• Task instructions:
Within these entries, how many lines contain the word "discounted"? Answer with the number alone.

• Listed entries:

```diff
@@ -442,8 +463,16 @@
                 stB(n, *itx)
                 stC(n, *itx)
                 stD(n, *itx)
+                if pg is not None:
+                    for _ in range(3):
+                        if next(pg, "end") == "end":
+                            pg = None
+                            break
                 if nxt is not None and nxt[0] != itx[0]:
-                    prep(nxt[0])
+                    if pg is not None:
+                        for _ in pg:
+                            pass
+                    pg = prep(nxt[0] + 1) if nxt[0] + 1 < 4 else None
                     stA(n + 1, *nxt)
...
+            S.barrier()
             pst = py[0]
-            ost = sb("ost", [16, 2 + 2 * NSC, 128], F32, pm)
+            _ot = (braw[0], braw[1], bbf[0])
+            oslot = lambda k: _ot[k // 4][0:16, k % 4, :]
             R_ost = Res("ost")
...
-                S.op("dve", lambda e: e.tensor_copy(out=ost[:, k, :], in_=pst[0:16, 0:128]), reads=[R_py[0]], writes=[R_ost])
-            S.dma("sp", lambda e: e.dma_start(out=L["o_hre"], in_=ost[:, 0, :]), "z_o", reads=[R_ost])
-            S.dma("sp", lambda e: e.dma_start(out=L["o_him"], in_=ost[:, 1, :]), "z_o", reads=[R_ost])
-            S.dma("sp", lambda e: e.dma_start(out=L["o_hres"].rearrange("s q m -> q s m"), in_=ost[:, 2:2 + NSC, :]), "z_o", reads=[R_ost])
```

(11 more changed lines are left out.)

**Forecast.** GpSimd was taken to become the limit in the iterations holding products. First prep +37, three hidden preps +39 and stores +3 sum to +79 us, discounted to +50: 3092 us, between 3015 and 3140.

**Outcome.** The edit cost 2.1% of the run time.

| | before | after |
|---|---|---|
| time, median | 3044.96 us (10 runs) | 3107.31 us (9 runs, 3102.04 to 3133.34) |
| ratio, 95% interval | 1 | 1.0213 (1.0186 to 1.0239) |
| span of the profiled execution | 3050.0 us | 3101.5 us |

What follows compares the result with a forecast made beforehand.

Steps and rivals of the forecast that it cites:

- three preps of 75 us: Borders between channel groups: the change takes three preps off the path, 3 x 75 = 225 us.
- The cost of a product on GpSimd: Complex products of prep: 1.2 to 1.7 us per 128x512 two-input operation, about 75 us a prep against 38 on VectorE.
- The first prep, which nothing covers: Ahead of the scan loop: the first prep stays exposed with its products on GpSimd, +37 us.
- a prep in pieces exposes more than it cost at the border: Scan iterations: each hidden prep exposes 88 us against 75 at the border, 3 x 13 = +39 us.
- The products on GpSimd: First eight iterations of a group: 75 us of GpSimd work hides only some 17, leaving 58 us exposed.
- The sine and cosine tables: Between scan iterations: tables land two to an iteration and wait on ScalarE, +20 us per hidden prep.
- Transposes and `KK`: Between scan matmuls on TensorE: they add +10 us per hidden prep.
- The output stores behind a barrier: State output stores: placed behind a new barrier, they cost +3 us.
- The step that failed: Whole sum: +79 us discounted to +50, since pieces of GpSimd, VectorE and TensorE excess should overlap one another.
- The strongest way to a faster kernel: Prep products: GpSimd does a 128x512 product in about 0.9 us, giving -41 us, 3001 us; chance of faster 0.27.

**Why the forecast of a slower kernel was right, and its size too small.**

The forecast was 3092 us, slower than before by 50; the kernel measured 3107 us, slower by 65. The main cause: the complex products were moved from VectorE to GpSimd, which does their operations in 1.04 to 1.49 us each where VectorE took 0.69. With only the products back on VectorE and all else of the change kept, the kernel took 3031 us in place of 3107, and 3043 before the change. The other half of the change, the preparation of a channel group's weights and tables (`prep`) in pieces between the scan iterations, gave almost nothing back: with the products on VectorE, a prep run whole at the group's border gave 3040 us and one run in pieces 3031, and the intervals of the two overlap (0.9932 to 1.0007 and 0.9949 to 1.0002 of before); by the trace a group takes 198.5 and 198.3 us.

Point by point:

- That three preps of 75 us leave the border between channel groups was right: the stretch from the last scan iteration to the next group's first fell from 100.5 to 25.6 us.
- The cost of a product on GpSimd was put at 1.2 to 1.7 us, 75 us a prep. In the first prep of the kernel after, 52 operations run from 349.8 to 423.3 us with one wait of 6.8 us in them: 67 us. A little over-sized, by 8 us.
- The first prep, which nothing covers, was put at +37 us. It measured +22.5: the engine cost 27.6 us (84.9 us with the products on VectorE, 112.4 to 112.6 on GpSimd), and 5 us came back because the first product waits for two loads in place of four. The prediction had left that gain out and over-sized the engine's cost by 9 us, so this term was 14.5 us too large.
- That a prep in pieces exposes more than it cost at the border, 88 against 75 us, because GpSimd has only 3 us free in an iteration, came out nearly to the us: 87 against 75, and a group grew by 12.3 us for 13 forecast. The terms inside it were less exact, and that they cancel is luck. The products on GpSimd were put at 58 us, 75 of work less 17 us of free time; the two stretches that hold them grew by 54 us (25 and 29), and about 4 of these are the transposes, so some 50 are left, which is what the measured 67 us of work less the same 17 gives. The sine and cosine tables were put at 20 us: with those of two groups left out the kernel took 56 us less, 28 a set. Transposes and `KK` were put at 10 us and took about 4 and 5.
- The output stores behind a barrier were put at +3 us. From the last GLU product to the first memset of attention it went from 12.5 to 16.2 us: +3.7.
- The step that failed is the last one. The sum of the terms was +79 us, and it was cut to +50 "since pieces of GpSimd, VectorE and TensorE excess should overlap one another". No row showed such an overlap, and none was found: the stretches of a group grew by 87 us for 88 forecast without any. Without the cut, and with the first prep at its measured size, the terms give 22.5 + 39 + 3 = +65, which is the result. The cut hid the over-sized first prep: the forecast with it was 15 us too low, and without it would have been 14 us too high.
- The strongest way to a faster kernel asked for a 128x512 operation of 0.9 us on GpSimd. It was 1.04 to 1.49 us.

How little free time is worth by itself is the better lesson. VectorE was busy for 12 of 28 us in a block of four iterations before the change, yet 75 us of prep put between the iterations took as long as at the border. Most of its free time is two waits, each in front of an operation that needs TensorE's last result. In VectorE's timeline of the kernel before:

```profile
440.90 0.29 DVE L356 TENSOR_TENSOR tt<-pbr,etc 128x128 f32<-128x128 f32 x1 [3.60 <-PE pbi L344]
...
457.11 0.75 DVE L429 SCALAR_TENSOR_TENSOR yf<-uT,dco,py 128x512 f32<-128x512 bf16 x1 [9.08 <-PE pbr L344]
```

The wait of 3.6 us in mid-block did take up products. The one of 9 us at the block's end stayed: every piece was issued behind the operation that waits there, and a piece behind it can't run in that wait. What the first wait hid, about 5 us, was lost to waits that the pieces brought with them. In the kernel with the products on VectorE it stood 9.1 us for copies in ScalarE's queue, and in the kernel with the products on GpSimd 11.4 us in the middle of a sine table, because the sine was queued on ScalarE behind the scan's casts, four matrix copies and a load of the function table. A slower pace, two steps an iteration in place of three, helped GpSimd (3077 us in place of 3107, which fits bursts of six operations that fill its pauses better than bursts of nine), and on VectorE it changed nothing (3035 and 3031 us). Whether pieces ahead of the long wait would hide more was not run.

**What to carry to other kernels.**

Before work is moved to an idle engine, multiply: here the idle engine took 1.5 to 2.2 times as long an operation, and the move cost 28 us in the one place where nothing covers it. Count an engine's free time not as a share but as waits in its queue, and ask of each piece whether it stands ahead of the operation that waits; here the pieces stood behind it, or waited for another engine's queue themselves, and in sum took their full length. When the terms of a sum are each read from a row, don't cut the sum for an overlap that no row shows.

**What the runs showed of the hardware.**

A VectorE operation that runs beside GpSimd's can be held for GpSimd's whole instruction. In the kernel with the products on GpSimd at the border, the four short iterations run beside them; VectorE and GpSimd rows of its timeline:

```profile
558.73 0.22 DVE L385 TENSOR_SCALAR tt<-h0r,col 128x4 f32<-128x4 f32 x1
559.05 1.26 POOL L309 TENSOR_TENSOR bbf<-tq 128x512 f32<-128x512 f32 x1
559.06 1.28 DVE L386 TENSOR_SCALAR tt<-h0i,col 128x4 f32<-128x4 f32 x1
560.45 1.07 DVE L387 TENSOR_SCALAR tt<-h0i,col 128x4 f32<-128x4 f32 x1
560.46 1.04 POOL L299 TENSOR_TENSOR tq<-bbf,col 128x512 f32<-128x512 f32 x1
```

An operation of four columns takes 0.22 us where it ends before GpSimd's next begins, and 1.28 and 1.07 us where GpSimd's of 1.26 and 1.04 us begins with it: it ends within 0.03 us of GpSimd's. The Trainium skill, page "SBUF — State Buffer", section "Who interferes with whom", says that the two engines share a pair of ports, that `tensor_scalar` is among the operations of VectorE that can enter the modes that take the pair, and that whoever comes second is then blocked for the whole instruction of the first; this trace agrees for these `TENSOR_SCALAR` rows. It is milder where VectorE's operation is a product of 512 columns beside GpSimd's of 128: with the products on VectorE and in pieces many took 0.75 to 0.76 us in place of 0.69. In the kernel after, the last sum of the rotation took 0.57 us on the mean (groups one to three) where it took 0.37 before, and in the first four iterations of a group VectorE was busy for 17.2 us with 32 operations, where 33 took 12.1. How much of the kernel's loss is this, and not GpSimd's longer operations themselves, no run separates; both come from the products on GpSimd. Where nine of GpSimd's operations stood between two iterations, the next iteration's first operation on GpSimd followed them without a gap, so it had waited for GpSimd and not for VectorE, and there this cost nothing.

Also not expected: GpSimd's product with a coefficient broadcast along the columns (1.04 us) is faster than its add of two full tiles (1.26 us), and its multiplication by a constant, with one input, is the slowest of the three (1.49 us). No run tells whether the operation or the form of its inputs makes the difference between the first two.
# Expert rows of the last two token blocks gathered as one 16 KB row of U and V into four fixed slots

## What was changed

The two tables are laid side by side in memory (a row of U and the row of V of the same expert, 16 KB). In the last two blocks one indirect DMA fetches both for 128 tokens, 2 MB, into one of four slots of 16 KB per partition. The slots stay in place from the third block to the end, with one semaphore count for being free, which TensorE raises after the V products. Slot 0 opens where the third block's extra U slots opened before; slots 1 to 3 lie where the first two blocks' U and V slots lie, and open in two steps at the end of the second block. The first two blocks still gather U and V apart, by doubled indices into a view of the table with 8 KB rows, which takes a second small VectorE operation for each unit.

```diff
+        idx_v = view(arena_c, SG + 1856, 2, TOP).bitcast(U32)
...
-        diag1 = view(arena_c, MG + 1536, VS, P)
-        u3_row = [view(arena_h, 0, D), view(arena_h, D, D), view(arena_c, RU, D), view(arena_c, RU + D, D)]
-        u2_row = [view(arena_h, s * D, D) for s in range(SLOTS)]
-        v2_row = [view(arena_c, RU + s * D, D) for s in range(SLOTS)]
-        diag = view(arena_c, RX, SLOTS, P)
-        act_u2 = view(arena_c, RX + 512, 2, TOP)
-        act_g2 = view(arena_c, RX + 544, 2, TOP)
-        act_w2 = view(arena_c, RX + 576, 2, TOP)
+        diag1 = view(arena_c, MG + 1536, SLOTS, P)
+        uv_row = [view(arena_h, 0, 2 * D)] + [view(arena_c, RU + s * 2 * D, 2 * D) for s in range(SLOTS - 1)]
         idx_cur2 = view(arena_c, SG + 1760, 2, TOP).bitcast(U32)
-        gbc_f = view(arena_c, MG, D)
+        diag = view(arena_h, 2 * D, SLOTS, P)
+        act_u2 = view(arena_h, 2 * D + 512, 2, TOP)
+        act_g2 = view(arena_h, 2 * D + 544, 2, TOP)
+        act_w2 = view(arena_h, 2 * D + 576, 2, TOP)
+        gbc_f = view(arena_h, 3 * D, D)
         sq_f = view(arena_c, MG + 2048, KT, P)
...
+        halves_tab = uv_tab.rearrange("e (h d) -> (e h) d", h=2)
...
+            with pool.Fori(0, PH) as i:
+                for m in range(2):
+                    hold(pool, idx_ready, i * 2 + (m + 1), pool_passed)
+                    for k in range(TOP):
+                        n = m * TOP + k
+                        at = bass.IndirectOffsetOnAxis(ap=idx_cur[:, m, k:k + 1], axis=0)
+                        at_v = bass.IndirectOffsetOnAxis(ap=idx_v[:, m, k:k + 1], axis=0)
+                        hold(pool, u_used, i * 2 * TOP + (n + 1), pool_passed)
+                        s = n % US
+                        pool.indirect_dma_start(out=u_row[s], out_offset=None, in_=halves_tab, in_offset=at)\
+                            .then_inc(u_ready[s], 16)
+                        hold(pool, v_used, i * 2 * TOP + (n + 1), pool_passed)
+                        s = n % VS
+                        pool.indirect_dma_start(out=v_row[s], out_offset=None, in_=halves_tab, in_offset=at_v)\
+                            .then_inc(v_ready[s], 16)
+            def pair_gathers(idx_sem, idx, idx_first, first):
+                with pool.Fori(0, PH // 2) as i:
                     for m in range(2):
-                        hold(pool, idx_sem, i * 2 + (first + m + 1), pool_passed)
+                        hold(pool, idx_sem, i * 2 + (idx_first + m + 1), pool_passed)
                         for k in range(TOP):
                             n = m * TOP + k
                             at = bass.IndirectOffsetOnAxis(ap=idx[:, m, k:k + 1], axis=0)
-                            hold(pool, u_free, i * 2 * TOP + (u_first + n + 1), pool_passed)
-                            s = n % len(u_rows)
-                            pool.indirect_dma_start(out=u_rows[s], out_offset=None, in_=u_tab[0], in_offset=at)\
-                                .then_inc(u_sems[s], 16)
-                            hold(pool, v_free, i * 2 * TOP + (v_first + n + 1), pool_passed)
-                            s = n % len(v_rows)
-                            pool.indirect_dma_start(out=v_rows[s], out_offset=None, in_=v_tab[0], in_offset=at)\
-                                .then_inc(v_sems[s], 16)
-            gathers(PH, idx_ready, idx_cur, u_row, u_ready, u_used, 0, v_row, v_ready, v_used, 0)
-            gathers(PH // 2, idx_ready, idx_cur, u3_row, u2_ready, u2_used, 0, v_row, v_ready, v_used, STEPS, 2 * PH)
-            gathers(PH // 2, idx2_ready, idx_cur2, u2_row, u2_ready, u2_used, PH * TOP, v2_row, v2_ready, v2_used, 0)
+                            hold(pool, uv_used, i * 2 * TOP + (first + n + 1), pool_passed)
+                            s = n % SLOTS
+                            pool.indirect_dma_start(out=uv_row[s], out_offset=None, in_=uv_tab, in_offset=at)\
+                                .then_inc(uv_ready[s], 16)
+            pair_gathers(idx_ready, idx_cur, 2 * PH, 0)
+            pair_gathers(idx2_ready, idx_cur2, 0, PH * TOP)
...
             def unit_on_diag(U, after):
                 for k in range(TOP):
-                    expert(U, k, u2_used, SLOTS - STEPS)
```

• Your response:
2